> WHAT THE TASK REQUIRES:
Exactly as they appear, copy the lines from the start of the entries below to the line containing "- The half-1", both ends included.

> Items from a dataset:
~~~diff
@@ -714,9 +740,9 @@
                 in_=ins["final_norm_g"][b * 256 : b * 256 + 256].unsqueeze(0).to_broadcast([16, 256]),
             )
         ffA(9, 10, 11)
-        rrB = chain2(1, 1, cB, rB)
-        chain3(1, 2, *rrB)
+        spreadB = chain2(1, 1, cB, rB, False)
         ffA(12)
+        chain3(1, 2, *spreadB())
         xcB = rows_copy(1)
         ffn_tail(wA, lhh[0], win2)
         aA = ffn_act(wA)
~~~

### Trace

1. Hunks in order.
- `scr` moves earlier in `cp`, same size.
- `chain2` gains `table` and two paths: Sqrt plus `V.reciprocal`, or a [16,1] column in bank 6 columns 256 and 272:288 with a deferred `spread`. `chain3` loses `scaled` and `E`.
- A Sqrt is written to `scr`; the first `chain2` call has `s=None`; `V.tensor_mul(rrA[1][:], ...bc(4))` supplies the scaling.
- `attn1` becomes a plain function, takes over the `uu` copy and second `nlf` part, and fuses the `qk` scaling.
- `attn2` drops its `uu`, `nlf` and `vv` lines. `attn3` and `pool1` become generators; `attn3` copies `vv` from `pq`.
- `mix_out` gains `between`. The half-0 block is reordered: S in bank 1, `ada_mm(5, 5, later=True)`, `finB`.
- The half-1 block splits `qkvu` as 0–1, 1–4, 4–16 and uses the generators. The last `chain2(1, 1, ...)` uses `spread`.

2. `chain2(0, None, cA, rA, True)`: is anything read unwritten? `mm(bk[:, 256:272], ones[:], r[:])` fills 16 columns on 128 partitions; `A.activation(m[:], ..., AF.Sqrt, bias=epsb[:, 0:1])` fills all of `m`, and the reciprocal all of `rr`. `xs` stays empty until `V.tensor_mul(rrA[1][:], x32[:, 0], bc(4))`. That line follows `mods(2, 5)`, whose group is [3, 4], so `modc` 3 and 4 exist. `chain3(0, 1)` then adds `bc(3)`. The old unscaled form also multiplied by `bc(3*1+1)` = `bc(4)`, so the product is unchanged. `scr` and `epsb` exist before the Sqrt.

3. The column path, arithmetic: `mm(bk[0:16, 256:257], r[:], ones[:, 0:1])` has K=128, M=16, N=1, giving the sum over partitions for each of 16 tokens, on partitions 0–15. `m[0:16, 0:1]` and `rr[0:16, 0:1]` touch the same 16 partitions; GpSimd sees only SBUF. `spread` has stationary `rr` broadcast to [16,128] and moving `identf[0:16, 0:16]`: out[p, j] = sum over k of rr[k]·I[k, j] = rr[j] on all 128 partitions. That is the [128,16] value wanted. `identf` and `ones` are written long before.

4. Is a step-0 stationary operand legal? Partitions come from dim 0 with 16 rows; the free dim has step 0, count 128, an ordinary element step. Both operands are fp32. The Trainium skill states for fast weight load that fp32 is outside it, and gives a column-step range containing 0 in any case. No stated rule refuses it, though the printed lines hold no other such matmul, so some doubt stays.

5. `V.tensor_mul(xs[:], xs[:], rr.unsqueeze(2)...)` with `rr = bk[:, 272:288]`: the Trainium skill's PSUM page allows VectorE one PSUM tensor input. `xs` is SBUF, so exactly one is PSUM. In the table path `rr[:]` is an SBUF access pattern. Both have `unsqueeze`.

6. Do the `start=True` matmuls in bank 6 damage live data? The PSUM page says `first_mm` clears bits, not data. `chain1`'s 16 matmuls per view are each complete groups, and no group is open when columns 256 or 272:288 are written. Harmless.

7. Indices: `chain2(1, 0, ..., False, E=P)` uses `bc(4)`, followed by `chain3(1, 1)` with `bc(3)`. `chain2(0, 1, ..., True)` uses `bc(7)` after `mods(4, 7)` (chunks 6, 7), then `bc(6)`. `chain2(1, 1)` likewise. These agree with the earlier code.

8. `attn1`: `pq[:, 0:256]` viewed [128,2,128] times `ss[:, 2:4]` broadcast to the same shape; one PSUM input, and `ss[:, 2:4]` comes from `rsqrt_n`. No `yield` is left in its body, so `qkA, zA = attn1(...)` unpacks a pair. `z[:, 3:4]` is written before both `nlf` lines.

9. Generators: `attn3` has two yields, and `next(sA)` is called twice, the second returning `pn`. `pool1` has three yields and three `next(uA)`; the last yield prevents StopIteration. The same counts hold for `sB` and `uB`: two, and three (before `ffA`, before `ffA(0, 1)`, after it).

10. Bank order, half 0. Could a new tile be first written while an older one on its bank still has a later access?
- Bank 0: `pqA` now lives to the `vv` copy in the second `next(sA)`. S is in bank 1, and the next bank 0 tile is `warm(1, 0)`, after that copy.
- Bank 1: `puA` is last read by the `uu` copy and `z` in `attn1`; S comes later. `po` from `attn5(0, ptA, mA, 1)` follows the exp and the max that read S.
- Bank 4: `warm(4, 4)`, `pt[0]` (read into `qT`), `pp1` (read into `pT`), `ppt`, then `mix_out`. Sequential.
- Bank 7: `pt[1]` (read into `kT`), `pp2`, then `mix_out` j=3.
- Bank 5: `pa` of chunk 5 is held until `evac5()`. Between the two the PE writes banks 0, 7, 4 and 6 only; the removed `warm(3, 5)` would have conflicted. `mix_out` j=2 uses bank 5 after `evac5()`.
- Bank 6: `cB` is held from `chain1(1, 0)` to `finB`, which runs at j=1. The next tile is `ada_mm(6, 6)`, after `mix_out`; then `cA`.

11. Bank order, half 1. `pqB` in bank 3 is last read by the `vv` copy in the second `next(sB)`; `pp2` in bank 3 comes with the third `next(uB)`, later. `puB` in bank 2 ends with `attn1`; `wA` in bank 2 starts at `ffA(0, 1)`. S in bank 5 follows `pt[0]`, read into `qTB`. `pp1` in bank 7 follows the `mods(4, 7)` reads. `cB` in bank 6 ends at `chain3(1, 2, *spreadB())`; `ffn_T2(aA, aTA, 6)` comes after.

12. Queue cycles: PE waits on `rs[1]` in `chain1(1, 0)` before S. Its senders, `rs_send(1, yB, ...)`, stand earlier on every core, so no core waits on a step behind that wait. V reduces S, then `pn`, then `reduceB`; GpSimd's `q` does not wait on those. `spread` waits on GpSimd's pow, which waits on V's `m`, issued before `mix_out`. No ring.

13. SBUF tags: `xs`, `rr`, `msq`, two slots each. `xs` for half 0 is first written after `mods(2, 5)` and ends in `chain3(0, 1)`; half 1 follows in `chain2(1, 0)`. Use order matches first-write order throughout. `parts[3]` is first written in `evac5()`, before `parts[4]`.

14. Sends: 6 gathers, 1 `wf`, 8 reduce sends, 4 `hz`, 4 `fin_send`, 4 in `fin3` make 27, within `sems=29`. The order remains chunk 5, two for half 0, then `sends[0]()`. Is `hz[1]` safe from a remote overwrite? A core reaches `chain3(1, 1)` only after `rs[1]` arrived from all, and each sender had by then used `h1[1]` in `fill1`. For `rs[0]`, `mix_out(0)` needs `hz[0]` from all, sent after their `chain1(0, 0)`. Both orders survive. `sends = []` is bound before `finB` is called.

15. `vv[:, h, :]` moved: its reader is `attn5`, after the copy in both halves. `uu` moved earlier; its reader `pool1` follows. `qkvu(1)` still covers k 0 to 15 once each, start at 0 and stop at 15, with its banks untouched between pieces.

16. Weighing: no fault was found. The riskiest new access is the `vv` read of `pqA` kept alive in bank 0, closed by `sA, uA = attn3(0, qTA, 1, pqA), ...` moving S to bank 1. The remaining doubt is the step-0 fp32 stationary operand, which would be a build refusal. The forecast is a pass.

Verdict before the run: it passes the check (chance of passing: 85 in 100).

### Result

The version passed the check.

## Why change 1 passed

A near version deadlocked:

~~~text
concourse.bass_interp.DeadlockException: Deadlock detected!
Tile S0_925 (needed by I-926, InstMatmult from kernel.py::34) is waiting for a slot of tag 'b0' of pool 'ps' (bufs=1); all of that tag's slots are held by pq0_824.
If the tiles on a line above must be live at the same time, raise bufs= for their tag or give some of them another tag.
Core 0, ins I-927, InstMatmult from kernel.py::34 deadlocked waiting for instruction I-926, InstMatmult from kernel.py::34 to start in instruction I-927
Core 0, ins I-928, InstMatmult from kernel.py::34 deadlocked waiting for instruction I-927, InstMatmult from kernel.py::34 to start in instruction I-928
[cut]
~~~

> YOUR SOLUTION:
~~~diff
@@ -714,9 +740,9 @@
                 in_=ins["final_norm_g"][b * 256 : b * 256 + 256].unsqueeze(0).to_broadcast([16, 256]),
             )
         ffA(9, 10, 11)
-        rrB = chain2(1, 1, cB, rB)
-        chain3(1, 2, *rrB)
+        spreadB = chain2(1, 1, cB, rB, False)
         ffA(12)
+        chain3(1, 2, *spreadB())
         xcB = rows_copy(1)
         ffn_tail(wA, lhh[0], win2)
         aA = ffn_act(wA)
~~~

### Trace

1. Hunks in order.
- `scr` moves earlier in `cp`, same size.
- `chain2` gains `table` and two paths: Sqrt plus `V.reciprocal`, or a [16,1] column in bank 6 columns 256 and 272:288 with a deferred `spread`. `chain3` loses `scaled` and `E`.
- A Sqrt is written to `scr`; the first `chain2` call has `s=None`; `V.tensor_mul(rrA[1][:], ...bc(4))` supplies the scaling.
- `attn1` becomes a plain function, takes over the `uu` copy and second `nlf` part, and fuses the `qk` scaling.
- `attn2` drops its `uu`, `nlf` and `vv` lines. `attn3` and `pool1` become generators; `attn3` copies `vv` from `pq`.
- `mix_out` gains `between`. The half-0 block is reordered: S in bank 1, `ada_mm(5, 5, later=True)`, `finB`.
- The half-1 block splits `qkvu` as 0–1, 1–4, 4–16 and uses the generators. The last `chain2(1, 1, ...)` uses `spread`.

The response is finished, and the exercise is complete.